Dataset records
_ _ _
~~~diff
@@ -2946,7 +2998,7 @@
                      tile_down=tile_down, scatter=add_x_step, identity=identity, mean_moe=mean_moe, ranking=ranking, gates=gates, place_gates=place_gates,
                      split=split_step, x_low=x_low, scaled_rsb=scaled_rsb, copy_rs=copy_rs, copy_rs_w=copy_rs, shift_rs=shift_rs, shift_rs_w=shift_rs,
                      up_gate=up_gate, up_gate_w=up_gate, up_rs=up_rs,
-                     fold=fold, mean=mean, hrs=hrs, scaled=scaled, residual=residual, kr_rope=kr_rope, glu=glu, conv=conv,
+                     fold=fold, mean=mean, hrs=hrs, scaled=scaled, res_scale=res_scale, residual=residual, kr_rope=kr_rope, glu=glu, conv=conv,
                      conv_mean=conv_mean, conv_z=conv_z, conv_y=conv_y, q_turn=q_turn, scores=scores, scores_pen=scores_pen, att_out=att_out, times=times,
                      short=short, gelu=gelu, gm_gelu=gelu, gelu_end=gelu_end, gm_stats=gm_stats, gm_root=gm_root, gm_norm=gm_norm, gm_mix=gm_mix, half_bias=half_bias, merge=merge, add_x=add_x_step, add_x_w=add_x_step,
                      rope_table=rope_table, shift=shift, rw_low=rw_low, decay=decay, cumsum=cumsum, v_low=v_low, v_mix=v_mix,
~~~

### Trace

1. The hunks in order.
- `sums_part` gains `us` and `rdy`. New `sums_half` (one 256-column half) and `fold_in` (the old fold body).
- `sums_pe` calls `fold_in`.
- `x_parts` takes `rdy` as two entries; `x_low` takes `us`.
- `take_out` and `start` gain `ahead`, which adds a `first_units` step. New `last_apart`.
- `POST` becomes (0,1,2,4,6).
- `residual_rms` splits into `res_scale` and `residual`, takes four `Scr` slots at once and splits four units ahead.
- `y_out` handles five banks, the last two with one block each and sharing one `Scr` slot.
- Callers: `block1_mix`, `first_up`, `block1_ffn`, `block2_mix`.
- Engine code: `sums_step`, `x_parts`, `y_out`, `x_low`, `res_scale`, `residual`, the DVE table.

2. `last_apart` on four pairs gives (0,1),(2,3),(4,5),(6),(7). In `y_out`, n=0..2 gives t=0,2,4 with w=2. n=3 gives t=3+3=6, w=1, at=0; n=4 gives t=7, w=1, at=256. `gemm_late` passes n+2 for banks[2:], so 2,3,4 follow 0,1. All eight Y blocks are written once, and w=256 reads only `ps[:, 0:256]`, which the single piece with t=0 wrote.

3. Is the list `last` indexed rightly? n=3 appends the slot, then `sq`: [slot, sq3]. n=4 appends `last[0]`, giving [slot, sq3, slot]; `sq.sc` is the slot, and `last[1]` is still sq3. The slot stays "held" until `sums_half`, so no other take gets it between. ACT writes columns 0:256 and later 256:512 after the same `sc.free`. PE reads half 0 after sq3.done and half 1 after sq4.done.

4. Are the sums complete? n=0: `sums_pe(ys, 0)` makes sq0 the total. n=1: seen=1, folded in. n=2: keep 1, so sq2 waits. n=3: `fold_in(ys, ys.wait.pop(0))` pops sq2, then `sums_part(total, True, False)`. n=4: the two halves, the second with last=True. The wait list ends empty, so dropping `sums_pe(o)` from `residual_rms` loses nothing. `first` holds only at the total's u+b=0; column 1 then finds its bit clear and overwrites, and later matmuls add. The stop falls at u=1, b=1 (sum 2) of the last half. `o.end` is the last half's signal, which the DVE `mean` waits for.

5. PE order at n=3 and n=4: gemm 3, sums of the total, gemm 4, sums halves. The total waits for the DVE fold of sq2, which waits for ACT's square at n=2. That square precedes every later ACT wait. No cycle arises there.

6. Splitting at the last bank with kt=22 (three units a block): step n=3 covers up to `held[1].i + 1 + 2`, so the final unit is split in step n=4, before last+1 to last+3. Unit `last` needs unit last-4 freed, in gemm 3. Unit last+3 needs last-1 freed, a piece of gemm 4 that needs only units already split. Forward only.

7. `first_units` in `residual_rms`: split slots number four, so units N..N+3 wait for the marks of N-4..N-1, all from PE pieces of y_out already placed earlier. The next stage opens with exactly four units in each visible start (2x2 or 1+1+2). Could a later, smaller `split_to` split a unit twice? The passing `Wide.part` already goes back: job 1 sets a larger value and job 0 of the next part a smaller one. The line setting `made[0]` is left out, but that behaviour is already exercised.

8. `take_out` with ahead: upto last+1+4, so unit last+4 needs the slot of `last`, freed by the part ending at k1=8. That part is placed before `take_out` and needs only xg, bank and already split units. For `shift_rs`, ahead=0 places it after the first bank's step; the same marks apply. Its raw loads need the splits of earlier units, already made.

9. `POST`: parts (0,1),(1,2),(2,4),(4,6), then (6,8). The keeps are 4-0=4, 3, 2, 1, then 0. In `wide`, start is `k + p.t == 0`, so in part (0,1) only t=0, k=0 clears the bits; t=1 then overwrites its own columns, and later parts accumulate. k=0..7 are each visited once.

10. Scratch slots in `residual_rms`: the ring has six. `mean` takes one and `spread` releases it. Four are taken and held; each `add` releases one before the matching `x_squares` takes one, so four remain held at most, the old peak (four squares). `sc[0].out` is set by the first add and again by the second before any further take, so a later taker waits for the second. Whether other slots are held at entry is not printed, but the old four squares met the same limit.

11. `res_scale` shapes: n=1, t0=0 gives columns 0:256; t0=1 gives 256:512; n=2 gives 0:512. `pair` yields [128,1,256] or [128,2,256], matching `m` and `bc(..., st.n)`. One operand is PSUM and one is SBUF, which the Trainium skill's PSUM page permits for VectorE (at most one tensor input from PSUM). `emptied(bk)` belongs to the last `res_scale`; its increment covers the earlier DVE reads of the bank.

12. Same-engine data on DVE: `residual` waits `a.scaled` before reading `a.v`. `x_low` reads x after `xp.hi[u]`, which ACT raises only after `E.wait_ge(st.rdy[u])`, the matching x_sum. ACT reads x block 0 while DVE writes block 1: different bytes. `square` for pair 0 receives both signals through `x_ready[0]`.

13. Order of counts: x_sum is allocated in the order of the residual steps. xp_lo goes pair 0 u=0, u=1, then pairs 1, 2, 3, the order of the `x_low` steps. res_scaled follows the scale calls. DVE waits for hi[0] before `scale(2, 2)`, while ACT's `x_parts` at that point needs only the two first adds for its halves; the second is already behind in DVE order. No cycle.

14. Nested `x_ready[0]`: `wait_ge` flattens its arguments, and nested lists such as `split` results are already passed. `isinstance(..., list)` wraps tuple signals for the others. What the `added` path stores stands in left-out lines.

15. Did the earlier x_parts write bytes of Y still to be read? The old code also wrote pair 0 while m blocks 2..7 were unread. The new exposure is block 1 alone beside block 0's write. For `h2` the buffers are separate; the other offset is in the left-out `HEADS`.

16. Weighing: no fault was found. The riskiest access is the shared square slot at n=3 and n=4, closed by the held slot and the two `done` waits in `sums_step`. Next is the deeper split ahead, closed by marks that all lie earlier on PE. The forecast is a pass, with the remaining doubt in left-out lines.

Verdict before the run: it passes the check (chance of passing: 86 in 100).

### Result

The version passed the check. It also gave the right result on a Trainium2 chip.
_ _ _
From the first line through the last, give the data above again exactly.

EXERCISE SOLUTION
~~~diff
@@ -2946,7 +2998,7 @@
                      tile_down=tile_down, scatter=add_x_step, identity=identity, mean_moe=mean_moe, ranking=ranking, gates=gates, place_gates=place_gates,
                      split=split_step, x_low=x_low, scaled_rsb=scaled_rsb, copy_rs=copy_rs, copy_rs_w=copy_rs, shift_rs=shift_rs, shift_rs_w=shift_rs,
                      up_gate=up_gate, up_gate_w=up_gate, up_rs=up_rs,
-                     fold=fold, mean=mean, hrs=hrs, scaled=scaled, residual=residual, kr_rope=kr_rope, glu=glu, conv=conv,
+                     fold=fold, mean=mean, hrs=hrs, scaled=scaled, res_scale=res_scale, residual=residual, kr_rope=kr_rope, glu=glu, conv=conv,
                      conv_mean=conv_mean, conv_z=conv_z, conv_y=conv_y, q_turn=q_turn, scores=scores, scores_pen=scores_pen, att_out=att_out, times=times,
                      short=short, gelu=gelu, gm_gelu=gelu, gelu_end=gelu_end, gm_stats=gm_stats, gm_root=gm_root, gm_norm=gm_norm, gm_mix=gm_mix, half_bias=half_bias, merge=merge, add_x=add_x_step, add_x_w=add_x_step,
                      rope_table=rope_table, shift=shift, rw_low=rw_low, decay=decay, cumsum=cumsum, v_low=v_low, v_mix=v_mix,
~~~

### Trace

1. The hunks in order.
- `sums_part` gains `us` and `rdy`. New `sums_half` (one 256-column half) and `fold_in` (the old fold body).
- `sums_pe` calls `fold_in`.
- `x_parts` takes `rdy` as two entries; `x_low` takes `us`.
- `take_out` and `start` gain `ahead`, which adds a `first_units` step. New `last_apart`.
- `POST` becomes (0,1,2,4,6).
- `residual_rms` splits into `res_scale` and `residual`, takes four `Scr` slots at once and splits four units ahead.
- `y_out` handles five banks, the last two with one block each and sharing one `Scr` slot.
- Callers: `block1_mix`, `first_up`, `block1_ffn`, `block2_mix`.
- Engine code: `sums_step`, `x_parts`, `y_out`, `x_low`, `res_scale`, `residual`, the DVE table.

2. `last_apart` on four pairs gives (0,1),(2,3),(4,5),(6),(7). In `y_out`, n=0..2 gives t=0,2,4 with w=2. n=3 gives t=3+3=6, w=1, at=0; n=4 gives t=7, w=1, at=256. `gemm_late` passes n+2 for banks[2:], so 2,3,4 follow 0,1. All eight Y blocks are written once, and w=256 reads only `ps[:, 0:256]`, which the single piece with t=0 wrote.

3. Is the list `last` indexed rightly? n=3 appends the slot, then `sq`: [slot, sq3]. n=4 appends `last[0]`, giving [slot, sq3, slot]; `sq.sc` is the slot, and `last[1]` is still sq3. The slot stays "held" until `sums_half`, so no other take gets it between. ACT writes columns 0:256 and later 256:512 after the same `sc.free`. PE reads half 0 after sq3.done and half 1 after sq4.done.

4. Are the sums complete? n=0: `sums_pe(ys, 0)` makes sq0 the total. n=1: seen=1, folded in. n=2: keep 1, so sq2 waits. n=3: `fold_in(ys, ys.wait.pop(0))` pops sq2, then `sums_part(total, True, False)`. n=4: the two halves, the second with last=True. The wait list ends empty, so dropping `sums_pe(o)` from `residual_rms` loses nothing. `first` holds only at the total's u+b=0; column 1 then finds its bit clear and overwrites, and later matmuls add. The stop falls at u=1, b=1 (sum 2) of the last half. `o.end` is the last half's signal, which the DVE `mean` waits for.

5. PE order at n=3 and n=4: gemm 3, sums of the total, gemm 4, sums halves. The total waits for the DVE fold of sq2, which waits for ACT's square at n=2. That square precedes every later ACT wait. No cycle arises there.

6. Splitting at the last bank with kt=22 (three units a block): step n=3 covers up to `held[1].i + 1 + 2`, so the final unit is split in step n=4, before last+1 to last+3. Unit `last` needs unit last-4 freed, in gemm 3. Unit last+3 needs last-1 freed, a piece of gemm 4 that needs only units already split. Forward only.

7. `first_units` in `residual_rms`: split slots number four, so units N..N+3 wait for the marks of N-4..N-1, all from PE pieces of y_out already placed earlier. The next stage opens with exactly four units in each visible start (2x2 or 1+1+2). Could a later, smaller `split_to` split a unit twice? The passing `Wide.part` already goes back: job 1 sets a larger value and job 0 of the next part a smaller one. The line setting `made[0]` is left out, but that behaviour is already exercised.

8. `take_out` with ahead: upto last+1+4, so unit last+4 needs the slot of `last`, freed by the part ending at k1=8. That part is placed before `take_out` and needs only xg, bank and already split units. For `shift_rs`, ahead=0 places it after the first bank's step; the same marks apply. Its raw loads need the splits of earlier units, already made.

9. `POST`: parts (0,1),(1,2),(2,4),(4,6), then (6,8). The keeps are 4-0=4, 3, 2, 1, then 0. In `wide`, start is `k + p.t == 0`, so in part (0,1) only t=0, k=0 clears the bits; t=1 then overwrites its own columns, and later parts accumulate. k=0..7 are each visited once.

10. Scratch slots in `residual_rms`: the ring has six. `mean` takes one and `spread` releases it. Four are taken and held; each `add` releases one before the matching `x_squares` takes one, so four remain held at most, the old peak (four squares). `sc[0].out` is set by the first add and again by the second before any further take, so a later taker waits for the second. Whether other slots are held at entry is not printed, but the old four squares met the same limit.

11. `res_scale` shapes: n=1, t0=0 gives columns 0:256; t0=1 gives 256:512; n=2 gives 0:512. `pair` yields [128,1,256] or [128,2,256], matching `m` and `bc(..., st.n)`. One operand is PSUM and one is SBUF, which the Trainium skill's PSUM page permits for VectorE (at most one tensor input from PSUM). `emptied(bk)` belongs to the last `res_scale`; its increment covers the earlier DVE reads of the bank.

12. Same-engine data on DVE: `residual` waits `a.scaled` before reading `a.v`. `x_low` reads x after `xp.hi[u]`, which ACT raises only after `E.wait_ge(st.rdy[u])`, the matching x_sum. ACT reads x block 0 while DVE writes block 1: different bytes. `square` for pair 0 receives both signals through `x_ready[0]`.

13. Order of counts: x_sum is allocated in the order of the residual steps. xp_lo goes pair 0 u=0, u=1, then pairs 1, 2, 3, the order of the `x_low` steps. res_scaled follows the scale calls. DVE waits for hi[0] before `scale(2, 2)`, while ACT's `x_parts` at that point needs only the two first adds for its halves; the second is already behind in DVE order. No cycle.

14. Nested `x_ready[0]`: `wait_ge` flattens its arguments, and nested lists such as `split` results are already passed. `isinstance(..., list)` wraps tuple signals for the others. What the `added` path stores stands in left-out lines.

15. Did the earlier x_parts write bytes of Y still to be read? The old code also wrote pair 0 while m blocks 2..7 were unread. The new exposure is block 1 alone beside block 0's write. For `h2` the buffers are separate; the other offset is in the left-out `HEADS`.

16. Weighing: no fault was found. The riskiest access is the shared square slot at n=3 and n=4, closed by the held slot and the two `done` waits in `sums_step`. Next is the deeper split ahead, closed by marks that all lie earlier on PE. The forecast is a pass, with the remaining doubt in left-out lines.

Verdict before the run: it passes the check (chance of passing: 86 in 100).

### Result

The version passed the check. It also gave the right result on a Trainium2 chip.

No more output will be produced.